Data extracted from a collection
%%

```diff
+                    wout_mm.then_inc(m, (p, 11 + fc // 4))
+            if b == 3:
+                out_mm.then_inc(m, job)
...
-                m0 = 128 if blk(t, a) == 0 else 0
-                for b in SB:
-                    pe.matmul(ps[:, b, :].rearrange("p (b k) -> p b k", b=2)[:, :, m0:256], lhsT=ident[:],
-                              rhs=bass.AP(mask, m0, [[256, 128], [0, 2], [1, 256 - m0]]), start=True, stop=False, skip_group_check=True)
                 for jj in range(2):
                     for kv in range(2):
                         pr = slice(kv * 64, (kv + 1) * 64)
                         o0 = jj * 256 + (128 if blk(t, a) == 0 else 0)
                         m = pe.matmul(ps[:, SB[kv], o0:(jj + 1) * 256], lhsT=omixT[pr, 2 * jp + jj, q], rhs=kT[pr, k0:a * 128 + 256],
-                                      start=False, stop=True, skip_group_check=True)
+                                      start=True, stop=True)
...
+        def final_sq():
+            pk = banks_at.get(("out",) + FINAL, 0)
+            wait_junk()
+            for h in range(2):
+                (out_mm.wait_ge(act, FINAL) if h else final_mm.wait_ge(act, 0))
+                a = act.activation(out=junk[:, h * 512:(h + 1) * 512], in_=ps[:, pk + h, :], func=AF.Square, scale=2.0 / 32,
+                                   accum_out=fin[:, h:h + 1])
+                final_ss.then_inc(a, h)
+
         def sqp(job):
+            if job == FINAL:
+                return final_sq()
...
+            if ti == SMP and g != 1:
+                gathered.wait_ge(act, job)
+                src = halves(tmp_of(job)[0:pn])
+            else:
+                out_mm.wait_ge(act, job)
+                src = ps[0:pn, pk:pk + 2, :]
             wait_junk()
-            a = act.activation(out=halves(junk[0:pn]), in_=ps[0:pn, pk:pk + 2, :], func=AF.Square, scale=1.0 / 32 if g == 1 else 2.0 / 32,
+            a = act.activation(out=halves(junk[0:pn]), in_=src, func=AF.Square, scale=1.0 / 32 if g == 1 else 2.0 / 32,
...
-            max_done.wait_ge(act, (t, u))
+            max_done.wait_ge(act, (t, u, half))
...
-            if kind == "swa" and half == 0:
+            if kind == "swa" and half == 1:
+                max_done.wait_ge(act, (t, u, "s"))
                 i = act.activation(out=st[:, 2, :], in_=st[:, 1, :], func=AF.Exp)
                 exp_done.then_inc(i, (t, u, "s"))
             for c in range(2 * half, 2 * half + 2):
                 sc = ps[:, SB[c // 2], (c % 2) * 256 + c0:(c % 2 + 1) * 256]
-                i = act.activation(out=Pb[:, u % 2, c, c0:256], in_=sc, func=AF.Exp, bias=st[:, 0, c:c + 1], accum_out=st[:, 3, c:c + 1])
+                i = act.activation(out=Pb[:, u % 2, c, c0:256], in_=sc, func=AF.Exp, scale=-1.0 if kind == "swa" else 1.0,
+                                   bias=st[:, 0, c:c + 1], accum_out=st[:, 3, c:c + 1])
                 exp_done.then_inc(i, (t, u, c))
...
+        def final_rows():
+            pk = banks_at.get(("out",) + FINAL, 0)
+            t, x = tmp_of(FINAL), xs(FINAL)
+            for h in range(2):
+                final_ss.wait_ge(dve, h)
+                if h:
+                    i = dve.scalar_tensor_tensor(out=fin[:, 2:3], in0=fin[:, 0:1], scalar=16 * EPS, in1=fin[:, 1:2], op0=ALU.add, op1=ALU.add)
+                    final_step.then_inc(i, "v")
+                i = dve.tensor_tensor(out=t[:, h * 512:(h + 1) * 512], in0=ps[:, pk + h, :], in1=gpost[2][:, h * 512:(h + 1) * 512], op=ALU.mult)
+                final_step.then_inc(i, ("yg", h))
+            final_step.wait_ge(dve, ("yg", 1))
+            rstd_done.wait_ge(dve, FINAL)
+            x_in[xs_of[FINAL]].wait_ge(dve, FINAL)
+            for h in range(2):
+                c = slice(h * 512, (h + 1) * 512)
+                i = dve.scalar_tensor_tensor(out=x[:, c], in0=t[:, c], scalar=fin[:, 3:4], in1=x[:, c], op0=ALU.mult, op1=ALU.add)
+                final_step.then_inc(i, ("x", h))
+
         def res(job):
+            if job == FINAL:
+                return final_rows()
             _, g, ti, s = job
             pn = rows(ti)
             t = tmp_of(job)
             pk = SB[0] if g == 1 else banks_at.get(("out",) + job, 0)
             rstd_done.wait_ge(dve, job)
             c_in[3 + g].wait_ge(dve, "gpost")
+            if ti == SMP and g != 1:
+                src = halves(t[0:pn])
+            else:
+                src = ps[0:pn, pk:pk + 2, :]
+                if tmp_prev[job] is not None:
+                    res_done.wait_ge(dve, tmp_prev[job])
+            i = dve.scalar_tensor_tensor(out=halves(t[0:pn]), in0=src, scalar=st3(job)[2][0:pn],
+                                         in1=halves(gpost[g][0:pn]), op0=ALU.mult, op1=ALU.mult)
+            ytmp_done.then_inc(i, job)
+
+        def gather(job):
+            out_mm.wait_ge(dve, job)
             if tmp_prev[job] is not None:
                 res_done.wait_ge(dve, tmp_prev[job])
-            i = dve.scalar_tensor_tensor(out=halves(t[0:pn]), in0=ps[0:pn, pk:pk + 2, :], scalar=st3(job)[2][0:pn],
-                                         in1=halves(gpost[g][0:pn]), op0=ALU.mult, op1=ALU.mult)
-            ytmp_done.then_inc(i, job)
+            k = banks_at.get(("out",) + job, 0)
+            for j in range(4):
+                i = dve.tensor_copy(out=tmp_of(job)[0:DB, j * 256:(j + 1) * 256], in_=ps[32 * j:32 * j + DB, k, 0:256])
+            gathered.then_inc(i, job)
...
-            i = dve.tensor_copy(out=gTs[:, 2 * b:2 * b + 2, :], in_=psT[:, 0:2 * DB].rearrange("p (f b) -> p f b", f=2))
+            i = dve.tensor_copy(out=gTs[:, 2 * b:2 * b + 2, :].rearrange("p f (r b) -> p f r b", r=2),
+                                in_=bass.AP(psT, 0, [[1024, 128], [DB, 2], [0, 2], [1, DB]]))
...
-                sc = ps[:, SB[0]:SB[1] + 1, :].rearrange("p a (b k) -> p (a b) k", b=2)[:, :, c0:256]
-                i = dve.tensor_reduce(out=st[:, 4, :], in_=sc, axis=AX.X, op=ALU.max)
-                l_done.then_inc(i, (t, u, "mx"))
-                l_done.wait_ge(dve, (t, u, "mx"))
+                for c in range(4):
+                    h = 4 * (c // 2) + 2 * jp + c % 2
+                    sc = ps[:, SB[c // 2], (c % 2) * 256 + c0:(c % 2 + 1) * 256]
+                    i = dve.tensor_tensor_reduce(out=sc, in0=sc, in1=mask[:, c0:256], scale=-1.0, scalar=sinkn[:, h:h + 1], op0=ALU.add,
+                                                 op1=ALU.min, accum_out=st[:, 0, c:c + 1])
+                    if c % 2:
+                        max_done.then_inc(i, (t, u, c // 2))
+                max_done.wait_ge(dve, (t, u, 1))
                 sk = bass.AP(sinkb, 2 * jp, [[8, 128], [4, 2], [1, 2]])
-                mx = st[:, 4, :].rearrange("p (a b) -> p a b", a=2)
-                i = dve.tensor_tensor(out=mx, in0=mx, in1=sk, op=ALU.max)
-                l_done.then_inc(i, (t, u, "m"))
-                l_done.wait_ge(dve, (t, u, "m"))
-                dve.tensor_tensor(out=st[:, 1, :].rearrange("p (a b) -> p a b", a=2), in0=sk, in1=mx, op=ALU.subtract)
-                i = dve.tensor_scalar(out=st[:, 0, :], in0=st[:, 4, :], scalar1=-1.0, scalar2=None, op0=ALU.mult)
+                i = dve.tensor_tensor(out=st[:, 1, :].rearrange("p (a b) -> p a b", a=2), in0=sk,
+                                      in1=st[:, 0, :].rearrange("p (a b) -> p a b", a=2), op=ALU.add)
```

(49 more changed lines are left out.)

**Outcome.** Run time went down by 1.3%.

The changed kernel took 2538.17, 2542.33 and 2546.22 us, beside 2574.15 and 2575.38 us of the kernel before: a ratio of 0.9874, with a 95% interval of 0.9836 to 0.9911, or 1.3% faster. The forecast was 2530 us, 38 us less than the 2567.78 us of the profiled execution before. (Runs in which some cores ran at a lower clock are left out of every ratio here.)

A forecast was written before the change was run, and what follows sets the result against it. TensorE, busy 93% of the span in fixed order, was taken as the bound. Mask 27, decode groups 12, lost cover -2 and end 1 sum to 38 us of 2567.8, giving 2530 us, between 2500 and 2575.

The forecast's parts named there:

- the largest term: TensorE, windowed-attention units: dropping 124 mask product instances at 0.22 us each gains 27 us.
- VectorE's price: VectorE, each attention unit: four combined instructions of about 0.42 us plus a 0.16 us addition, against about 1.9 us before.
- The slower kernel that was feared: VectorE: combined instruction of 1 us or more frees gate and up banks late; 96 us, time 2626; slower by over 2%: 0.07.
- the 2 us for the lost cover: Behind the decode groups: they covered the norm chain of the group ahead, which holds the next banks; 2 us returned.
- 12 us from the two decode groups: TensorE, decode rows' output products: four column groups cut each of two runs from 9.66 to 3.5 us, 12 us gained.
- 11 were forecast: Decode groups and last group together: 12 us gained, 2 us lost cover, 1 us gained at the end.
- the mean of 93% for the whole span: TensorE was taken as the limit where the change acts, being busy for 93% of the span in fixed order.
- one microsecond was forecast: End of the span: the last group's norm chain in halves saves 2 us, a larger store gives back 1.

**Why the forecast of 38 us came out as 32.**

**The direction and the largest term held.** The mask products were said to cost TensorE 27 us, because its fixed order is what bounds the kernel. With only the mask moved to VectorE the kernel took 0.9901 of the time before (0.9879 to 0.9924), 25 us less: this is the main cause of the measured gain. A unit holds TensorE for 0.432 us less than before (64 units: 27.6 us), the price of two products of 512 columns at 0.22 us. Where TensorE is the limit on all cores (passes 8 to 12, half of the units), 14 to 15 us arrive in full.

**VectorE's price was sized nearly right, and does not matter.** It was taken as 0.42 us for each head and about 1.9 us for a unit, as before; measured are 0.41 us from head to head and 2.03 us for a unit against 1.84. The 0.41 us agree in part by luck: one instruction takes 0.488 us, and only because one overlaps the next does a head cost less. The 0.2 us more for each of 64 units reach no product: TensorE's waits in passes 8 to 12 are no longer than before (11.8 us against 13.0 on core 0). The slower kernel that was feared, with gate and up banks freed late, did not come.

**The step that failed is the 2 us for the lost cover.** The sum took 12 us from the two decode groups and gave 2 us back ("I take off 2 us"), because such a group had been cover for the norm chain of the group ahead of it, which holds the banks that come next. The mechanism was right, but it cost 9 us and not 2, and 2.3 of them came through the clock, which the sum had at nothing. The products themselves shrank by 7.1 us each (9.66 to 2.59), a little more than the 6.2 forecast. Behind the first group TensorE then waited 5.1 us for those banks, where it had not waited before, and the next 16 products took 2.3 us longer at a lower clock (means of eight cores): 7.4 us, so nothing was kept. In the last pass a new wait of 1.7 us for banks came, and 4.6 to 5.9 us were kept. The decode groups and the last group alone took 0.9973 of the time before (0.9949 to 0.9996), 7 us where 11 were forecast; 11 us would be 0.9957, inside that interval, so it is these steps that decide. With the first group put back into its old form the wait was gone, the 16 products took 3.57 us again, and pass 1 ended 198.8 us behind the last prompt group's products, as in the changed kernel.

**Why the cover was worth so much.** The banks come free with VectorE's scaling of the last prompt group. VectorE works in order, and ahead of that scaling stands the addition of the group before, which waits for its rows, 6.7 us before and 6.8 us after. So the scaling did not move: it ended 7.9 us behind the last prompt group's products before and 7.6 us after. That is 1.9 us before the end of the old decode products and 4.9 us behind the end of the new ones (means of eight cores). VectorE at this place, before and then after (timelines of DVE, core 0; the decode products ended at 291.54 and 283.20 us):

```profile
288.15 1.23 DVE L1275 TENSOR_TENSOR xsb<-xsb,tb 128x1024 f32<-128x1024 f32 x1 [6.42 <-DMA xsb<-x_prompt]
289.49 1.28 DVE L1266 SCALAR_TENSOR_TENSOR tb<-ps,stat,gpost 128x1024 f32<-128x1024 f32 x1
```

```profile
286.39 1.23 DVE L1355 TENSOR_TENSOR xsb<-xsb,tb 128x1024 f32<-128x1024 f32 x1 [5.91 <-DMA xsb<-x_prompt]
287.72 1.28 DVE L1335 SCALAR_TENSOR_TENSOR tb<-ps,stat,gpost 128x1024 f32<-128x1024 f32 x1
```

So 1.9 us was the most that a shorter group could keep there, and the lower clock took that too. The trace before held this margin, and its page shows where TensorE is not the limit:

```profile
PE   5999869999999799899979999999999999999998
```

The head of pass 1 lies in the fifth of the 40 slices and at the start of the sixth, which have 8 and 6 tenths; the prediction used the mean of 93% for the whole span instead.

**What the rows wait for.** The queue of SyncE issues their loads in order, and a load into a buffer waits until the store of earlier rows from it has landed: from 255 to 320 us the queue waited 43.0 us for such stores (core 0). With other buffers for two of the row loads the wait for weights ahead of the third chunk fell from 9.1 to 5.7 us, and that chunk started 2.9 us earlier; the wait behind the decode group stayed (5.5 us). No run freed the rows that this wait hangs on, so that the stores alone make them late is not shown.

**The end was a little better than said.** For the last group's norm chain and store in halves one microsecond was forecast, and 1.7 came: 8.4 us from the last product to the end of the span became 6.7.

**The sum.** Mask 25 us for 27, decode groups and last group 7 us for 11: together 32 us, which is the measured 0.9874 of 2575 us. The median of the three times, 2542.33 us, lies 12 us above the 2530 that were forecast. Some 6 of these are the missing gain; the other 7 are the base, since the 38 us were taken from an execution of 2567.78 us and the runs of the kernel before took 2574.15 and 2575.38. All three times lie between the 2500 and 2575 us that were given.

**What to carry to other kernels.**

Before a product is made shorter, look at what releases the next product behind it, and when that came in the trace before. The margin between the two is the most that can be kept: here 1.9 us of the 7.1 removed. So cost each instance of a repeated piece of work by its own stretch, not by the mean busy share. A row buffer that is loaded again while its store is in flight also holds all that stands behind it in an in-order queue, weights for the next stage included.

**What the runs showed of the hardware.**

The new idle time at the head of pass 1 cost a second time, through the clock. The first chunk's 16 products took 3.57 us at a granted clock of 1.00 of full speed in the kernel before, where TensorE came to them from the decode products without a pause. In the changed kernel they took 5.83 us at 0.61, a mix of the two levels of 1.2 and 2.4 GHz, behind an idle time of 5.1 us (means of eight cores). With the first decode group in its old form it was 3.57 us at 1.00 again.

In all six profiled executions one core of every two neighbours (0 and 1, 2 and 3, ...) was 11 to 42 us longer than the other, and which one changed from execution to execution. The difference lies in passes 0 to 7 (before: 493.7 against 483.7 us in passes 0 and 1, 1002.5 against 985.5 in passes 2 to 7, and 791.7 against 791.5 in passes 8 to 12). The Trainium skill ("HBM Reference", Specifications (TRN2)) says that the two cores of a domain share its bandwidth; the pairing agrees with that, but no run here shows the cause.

%%

**Required action:**
Starting with the line that holds "Before a product" and ending with the line that holds "of the hardware.**", retype every line in the data above exactly, and nothing else.

**Solved exercise:**
Before a product is made shorter, look at what releases the next product behind it, and when that came in the trace before. The margin between the two is the most that can be kept: here 1.9 us of the 7.1 removed. So cost each instance of a repeated piece of work by its own stretch, not by the mean busy share. A row buffer that is loaded again while its store is in flight also holds all that stands behind it in an in-order queue, weights for the next stage included.

**What the runs showed of the hardware.**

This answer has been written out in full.